[Record excerpts — start]

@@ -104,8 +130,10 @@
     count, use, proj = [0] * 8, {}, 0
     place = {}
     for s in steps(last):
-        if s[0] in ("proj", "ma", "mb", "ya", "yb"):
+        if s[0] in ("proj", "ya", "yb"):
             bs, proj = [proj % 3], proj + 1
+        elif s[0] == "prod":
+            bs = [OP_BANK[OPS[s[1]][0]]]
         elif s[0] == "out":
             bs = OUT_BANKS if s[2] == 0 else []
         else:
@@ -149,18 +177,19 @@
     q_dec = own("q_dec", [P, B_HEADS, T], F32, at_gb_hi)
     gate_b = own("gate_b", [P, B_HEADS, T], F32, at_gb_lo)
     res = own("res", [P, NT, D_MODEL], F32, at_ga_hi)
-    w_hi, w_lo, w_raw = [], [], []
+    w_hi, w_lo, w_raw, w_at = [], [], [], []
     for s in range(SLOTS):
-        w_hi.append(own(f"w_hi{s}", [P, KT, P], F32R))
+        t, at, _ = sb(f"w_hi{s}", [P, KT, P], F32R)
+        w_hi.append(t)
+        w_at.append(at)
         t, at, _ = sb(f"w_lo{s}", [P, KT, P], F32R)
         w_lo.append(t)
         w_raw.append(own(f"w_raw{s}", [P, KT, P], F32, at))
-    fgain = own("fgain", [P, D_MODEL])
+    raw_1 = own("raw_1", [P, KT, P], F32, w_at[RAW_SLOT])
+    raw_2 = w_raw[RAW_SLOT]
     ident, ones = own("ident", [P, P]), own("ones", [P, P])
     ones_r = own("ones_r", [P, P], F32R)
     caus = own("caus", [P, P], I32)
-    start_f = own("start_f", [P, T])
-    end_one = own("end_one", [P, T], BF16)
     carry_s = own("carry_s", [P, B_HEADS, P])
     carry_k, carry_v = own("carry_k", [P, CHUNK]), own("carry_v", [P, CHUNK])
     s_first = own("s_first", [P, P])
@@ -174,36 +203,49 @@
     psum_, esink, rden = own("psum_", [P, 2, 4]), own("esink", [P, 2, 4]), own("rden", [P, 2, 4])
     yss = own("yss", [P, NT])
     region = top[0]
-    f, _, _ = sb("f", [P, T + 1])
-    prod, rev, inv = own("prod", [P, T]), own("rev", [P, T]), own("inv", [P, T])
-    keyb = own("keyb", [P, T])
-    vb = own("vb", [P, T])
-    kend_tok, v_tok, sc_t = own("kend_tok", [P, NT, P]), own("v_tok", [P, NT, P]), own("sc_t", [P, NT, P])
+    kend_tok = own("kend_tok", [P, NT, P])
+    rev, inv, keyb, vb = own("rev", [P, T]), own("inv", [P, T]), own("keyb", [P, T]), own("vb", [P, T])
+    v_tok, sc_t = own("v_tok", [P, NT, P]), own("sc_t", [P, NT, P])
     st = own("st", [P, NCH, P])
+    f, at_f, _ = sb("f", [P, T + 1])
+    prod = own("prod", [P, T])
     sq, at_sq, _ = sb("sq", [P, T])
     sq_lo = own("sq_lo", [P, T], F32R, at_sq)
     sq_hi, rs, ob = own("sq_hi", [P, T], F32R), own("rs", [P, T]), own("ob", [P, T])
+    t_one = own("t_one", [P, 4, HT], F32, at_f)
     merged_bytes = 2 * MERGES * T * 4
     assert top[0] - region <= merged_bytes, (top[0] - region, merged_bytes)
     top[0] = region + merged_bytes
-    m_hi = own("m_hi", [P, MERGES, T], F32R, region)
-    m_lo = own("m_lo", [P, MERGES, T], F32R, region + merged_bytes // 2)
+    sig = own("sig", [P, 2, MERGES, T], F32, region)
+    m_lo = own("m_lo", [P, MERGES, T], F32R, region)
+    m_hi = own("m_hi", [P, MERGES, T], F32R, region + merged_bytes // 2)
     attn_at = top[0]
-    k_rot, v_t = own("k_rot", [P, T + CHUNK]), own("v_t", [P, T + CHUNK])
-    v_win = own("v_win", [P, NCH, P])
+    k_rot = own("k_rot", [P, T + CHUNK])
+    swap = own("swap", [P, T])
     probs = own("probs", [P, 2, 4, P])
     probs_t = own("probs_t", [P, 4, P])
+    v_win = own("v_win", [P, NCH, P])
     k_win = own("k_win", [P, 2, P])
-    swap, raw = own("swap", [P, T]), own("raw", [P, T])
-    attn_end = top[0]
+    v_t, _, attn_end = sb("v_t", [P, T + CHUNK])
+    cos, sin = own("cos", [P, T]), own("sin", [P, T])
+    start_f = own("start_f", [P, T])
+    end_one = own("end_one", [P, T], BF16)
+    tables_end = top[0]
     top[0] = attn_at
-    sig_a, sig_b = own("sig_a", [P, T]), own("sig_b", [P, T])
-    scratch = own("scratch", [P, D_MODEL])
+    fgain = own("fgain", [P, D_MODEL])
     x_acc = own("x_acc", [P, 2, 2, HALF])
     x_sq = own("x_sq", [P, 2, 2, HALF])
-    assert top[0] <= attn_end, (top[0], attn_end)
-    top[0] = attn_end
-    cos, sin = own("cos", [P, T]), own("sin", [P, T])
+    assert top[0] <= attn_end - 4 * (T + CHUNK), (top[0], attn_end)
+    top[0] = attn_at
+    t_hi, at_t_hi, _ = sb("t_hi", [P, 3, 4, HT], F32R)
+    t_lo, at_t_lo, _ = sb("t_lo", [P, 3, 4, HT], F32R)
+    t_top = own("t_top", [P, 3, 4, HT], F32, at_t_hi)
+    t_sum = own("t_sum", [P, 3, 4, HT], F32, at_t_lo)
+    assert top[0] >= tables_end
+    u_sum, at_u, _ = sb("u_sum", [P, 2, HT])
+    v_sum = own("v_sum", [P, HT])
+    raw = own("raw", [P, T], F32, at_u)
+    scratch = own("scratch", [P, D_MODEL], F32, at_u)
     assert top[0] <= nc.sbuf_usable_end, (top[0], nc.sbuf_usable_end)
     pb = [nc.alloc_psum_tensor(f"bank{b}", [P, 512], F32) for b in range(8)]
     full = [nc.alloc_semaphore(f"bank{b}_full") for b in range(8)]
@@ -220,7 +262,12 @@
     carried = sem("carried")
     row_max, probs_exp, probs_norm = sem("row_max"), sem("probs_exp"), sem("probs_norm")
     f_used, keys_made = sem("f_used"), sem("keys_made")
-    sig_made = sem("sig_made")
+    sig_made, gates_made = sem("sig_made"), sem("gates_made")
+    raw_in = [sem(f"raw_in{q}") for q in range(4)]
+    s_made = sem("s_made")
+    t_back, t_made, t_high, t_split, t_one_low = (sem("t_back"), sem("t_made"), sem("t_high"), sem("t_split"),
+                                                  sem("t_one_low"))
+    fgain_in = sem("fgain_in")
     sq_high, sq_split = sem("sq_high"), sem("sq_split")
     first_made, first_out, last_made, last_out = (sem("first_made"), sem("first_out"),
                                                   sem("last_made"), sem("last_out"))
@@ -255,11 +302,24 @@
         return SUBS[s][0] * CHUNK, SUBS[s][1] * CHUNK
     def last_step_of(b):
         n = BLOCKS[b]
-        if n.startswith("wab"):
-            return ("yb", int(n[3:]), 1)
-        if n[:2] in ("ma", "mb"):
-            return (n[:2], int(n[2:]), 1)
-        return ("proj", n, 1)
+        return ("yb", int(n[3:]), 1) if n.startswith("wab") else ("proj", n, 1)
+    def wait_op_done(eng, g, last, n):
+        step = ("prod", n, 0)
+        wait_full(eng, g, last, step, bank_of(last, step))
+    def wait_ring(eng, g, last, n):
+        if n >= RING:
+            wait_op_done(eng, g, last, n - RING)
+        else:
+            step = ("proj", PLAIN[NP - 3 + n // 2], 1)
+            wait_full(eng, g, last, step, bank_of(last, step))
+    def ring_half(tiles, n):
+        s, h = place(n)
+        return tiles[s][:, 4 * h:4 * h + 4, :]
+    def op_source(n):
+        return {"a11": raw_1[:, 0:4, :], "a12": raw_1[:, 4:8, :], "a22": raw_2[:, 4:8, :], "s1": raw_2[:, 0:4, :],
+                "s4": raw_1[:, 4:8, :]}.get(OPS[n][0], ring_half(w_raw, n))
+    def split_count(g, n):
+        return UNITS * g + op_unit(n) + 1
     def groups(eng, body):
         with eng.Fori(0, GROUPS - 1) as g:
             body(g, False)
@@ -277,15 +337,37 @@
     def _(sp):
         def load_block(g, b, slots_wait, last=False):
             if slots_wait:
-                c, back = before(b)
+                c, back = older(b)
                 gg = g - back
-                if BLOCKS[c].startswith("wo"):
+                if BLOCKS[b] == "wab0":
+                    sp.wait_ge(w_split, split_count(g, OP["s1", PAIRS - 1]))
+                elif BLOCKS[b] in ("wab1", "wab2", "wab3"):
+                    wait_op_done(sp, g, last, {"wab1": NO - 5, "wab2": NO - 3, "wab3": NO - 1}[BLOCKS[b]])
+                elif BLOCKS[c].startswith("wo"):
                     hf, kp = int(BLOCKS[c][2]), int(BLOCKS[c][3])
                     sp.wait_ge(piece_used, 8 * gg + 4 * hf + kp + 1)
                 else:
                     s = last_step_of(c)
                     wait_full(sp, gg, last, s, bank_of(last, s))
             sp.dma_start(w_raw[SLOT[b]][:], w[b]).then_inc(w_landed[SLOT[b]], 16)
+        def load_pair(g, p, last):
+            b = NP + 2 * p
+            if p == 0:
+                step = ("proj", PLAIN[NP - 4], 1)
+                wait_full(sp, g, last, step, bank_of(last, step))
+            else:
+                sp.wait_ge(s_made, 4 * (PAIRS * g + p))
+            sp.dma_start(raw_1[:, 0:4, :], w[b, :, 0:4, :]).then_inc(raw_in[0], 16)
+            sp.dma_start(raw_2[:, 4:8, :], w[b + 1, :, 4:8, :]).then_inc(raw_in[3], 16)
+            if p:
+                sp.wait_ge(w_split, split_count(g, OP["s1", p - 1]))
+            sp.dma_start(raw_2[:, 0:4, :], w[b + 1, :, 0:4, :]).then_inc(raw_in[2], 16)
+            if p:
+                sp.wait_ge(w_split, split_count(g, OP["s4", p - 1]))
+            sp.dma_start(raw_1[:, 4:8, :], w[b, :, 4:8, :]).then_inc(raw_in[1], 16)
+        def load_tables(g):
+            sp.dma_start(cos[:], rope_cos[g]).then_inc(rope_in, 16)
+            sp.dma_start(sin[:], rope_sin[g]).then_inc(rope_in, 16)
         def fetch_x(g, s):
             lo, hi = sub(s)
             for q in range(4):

[Record excerpts — finish]

§ Requirement
What the task asks for is a word-for-word repeat of the lines above, from the first through the one containing "P], F32, at))".

§ Output for this task
@@ -104,8 +130,10 @@
     count, use, proj = [0] * 8, {}, 0
     place = {}
     for s in steps(last):
-        if s[0] in ("proj", "ma", "mb", "ya", "yb"):
+        if s[0] in ("proj", "ya", "yb"):
             bs, proj = [proj % 3], proj + 1
+        elif s[0] == "prod":
+            bs = [OP_BANK[OPS[s[1]][0]]]
         elif s[0] == "out":
             bs = OUT_BANKS if s[2] == 0 else []
         else:
@@ -149,18 +177,19 @@
     q_dec = own("q_dec", [P, B_HEADS, T], F32, at_gb_hi)
     gate_b = own("gate_b", [P, B_HEADS, T], F32, at_gb_lo)
     res = own("res", [P, NT, D_MODEL], F32, at_ga_hi)
-    w_hi, w_lo, w_raw = [], [], []
+    w_hi, w_lo, w_raw, w_at = [], [], [], []
     for s in range(SLOTS):
-        w_hi.append(own(f"w_hi{s}", [P, KT, P], F32R))
+        t, at, _ = sb(f"w_hi{s}", [P, KT, P], F32R)
+        w_hi.append(t)
+        w_at.append(at)
         t, at, _ = sb(f"w_lo{s}", [P, KT, P], F32R)
         w_lo.append(t)
         w_raw.append(own(f"w_raw{s}", [P, KT, P], F32, at))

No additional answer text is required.